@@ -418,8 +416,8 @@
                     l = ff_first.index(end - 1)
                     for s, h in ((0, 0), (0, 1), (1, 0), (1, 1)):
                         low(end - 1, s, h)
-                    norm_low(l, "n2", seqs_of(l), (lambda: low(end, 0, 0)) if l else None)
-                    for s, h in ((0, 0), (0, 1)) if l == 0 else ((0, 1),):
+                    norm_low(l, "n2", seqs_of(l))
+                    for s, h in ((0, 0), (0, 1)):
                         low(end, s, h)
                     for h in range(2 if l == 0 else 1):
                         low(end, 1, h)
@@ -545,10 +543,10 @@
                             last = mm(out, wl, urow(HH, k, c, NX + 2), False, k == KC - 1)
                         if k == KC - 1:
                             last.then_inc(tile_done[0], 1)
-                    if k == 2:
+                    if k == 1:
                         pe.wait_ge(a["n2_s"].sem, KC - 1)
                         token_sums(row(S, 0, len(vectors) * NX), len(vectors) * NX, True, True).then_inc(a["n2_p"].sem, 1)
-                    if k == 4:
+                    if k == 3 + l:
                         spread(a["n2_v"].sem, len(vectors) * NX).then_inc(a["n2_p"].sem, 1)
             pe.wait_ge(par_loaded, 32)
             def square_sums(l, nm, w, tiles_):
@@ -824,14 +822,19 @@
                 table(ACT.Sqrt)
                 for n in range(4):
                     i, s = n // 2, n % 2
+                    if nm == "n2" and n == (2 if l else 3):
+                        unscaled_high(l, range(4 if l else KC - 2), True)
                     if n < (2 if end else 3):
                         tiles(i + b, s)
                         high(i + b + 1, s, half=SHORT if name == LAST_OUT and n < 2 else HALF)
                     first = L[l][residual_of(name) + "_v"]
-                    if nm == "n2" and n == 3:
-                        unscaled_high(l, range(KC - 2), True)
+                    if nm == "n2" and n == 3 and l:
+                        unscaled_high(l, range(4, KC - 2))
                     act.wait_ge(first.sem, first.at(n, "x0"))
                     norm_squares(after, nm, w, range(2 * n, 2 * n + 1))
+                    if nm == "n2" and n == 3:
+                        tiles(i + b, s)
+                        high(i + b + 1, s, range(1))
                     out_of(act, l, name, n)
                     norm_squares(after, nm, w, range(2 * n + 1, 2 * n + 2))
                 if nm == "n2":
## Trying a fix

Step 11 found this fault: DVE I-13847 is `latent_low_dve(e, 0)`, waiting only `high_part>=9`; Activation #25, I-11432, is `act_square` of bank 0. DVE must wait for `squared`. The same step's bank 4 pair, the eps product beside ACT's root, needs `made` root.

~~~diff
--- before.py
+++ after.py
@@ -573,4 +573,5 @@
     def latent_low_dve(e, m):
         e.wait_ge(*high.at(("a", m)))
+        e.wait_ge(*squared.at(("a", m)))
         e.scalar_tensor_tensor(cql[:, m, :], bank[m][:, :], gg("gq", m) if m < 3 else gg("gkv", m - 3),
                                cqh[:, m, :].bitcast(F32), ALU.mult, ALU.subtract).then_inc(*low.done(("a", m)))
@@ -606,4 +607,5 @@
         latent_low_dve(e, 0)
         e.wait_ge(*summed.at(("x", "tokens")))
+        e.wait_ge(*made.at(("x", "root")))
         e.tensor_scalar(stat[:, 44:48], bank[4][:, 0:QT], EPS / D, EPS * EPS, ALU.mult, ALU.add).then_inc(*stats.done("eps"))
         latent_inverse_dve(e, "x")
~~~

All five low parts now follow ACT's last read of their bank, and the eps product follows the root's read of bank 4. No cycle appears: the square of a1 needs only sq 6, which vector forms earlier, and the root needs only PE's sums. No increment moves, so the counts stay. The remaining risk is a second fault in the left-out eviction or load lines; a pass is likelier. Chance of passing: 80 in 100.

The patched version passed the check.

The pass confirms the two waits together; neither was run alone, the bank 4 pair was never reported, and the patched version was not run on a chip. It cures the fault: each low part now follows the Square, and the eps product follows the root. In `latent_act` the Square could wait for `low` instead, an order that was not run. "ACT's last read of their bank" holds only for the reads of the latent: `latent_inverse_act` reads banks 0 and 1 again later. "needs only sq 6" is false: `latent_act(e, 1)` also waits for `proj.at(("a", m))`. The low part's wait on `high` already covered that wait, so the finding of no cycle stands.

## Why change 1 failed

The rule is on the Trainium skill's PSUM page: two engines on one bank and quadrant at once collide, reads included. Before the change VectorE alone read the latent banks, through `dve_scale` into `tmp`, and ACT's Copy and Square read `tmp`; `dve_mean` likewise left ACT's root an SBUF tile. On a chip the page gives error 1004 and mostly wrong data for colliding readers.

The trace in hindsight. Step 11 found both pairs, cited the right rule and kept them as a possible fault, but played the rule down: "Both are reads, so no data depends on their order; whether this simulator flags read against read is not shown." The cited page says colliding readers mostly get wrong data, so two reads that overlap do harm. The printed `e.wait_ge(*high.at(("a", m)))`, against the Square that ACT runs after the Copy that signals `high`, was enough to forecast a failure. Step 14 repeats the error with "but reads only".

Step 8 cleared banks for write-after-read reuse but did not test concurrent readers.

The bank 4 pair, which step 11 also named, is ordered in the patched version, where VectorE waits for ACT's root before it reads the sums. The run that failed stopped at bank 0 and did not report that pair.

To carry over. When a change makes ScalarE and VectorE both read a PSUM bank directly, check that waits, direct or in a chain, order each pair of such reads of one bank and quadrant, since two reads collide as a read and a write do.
——————
- [WORK INSTRUCTION]: Write the entire listing out again, word for word.

- [SOLUTION TO THIS PROBLEM]:
@@ -418,8 +416,8 @@
                     l = ff_first.index(end - 1)
                     for s, h in ((0, 0), (0, 1), (1, 0), (1, 1)):
                         low(end - 1, s, h)
-                    norm_low(l, "n2", seqs_of(l), (lambda: low(end, 0, 0)) if l else None)
-                    for s, h in ((0, 0), (0, 1)) if l == 0 else ((0, 1),):
+                    norm_low(l, "n2", seqs_of(l))
+                    for s, h in ((0, 0), (0, 1)):
                         low(end, s, h)
                     for h in range(2 if l == 0 else 1):
                         low(end, 1, h)
@@ -545,10 +543,10 @@
                             last = mm(out, wl, urow(HH, k, c, NX + 2), False, k == KC - 1)
                         if k == KC - 1:
                             last.then_inc(tile_done[0], 1)
-                    if k == 2:
+                    if k == 1:
                         pe.wait_ge(a["n2_s"].sem, KC - 1)
                         token_sums(row(S, 0, len(vectors) * NX), len(vectors) * NX, True, True).then_inc(a["n2_p"].sem, 1)
-                    if k == 4:
+                    if k == 3 + l:
                         spread(a["n2_v"].sem, len(vectors) * NX).then_inc(a["n2_p"].sem, 1)
             pe.wait_ge(par_loaded, 32)
             def square_sums(l, nm, w, tiles_):
@@ -824,14 +822,19 @@
                 table(ACT.Sqrt)
                 for n in range(4):
                     i, s = n // 2, n % 2
+                    if nm == "n2" and n == (2 if l else 3):
+                        unscaled_high(l, range(4 if l else KC - 2), True)
                     if n < (2 if end else 3):
                         tiles(i + b, s)
                         high(i + b + 1, s, half=SHORT if name == LAST_OUT and n < 2 else HALF)
                     first = L[l][residual_of(name) + "_v"]
-                    if nm == "n2" and n == 3:
-                        unscaled_high(l, range(KC - 2), True)
+                    if nm == "n2" and n == 3 and l:
+                        unscaled_high(l, range(4, KC - 2))
                     act.wait_ge(first.sem, first.at(n, "x0"))
                     norm_squares(after, nm, w, range(2 * n, 2 * n + 1))
+                    if nm == "n2" and n == 3:
+                        tiles(i + b, s)
+                        high(i + b + 1, s, range(1))
                     out_of(act, l, name, n)
                     norm_squares(after, nm, w, range(2 * n + 1, 2 * n + 2))
                 if nm == "n2":
## Trying a fix

Step 11 found this fault: DVE I-13847 is `latent_low_dve(e, 0)`, waiting only `high_part>=9`; Activation #25, I-11432, is `act_square` of bank 0. DVE must wait for `squared`. The same step's bank 4 pair, the eps product beside ACT's root, needs `made` root.

~~~diff
--- before.py
+++ after.py
@@ -573,4 +573,5 @@
     def latent_low_dve(e, m):
         e.wait_ge(*high.at(("a", m)))
+        e.wait_ge(*squared.at(("a", m)))
         e.scalar_tensor_tensor(cql[:, m, :], bank[m][:, :], gg("gq", m) if m < 3 else gg("gkv", m - 3),
                                cqh[:, m, :].bitcast(F32), ALU.mult, ALU.subtract).then_inc(*low.done(("a", m)))
@@ -606,4 +607,5 @@
         latent_low_dve(e, 0)
         e.wait_ge(*summed.at(("x", "tokens")))
+        e.wait_ge(*made.at(("x", "root")))
         e.tensor_scalar(stat[:, 44:48], bank[4][:, 0:QT], EPS / D, EPS * EPS, ALU.mult, ALU.add).then_inc(*stats.done("eps"))
         latent_inverse_dve(e, "x")
~~~

All five low parts now follow ACT's last read of their bank, and the eps product follows the root's read of bank 4. No cycle appears: the square of a1 needs only sq 6, which vector forms earlier, and the root needs only PE's sums. No increment moves, so the counts stay. The remaining risk is a second fault in the left-out eviction or load lines; a pass is likelier. Chance of passing: 80 in 100.

The patched version passed the check.

The pass confirms the two waits together; neither was run alone, the bank 4 pair was never reported, and the patched version was not run on a chip. It cures the fault: each low part now follows the Square, and the eps product follows the root. In `latent_act` the Square could wait for `low` instead, an order that was not run. "ACT's last read of their bank" holds only for the reads of the latent: `latent_inverse_act` reads banks 0 and 1 again later. "needs only sq 6" is false: `latent_act(e, 1)` also waits for `proj.at(("a", m))`. The low part's wait on `high` already covered that wait, so the finding of no cycle stands.

## Why change 1 failed

The rule is on the Trainium skill's PSUM page: two engines on one bank and quadrant at once collide, reads included. Before the change VectorE alone read the latent banks, through `dve_scale` into `tmp`, and ACT's Copy and Square read `tmp`; `dve_mean` likewise left ACT's root an SBUF tile. On a chip the page gives error 1004 and mostly wrong data for colliding readers.

The trace in hindsight. Step 11 found both pairs, cited the right rule and kept them as a possible fault, but played the rule down: "Both are reads, so no data depends on their order; whether this simulator flags read against read is not shown." The cited page says colliding readers mostly get wrong data, so two reads that overlap do harm. The printed `e.wait_ge(*high.at(("a", m)))`, against the Square that ACT runs after the Copy that signals `high`, was enough to forecast a failure. Step 14 repeats the error with "but reads only".

Step 8 cleared banks for write-after-read reuse but did not test concurrent readers.

The bank 4 pair, which step 11 also named, is ordered in the patched version, where VectorE waits for ACT's root before it reads the sums. The run that failed stopped at bank 0 and did not report that pair.

To carry over. When a change makes ScalarE and VectorE both read a PSUM bank directly, check that waits, direct or in a chain, order each pair of such reads of one bank and quadrant, since two reads collide as a read and a write do.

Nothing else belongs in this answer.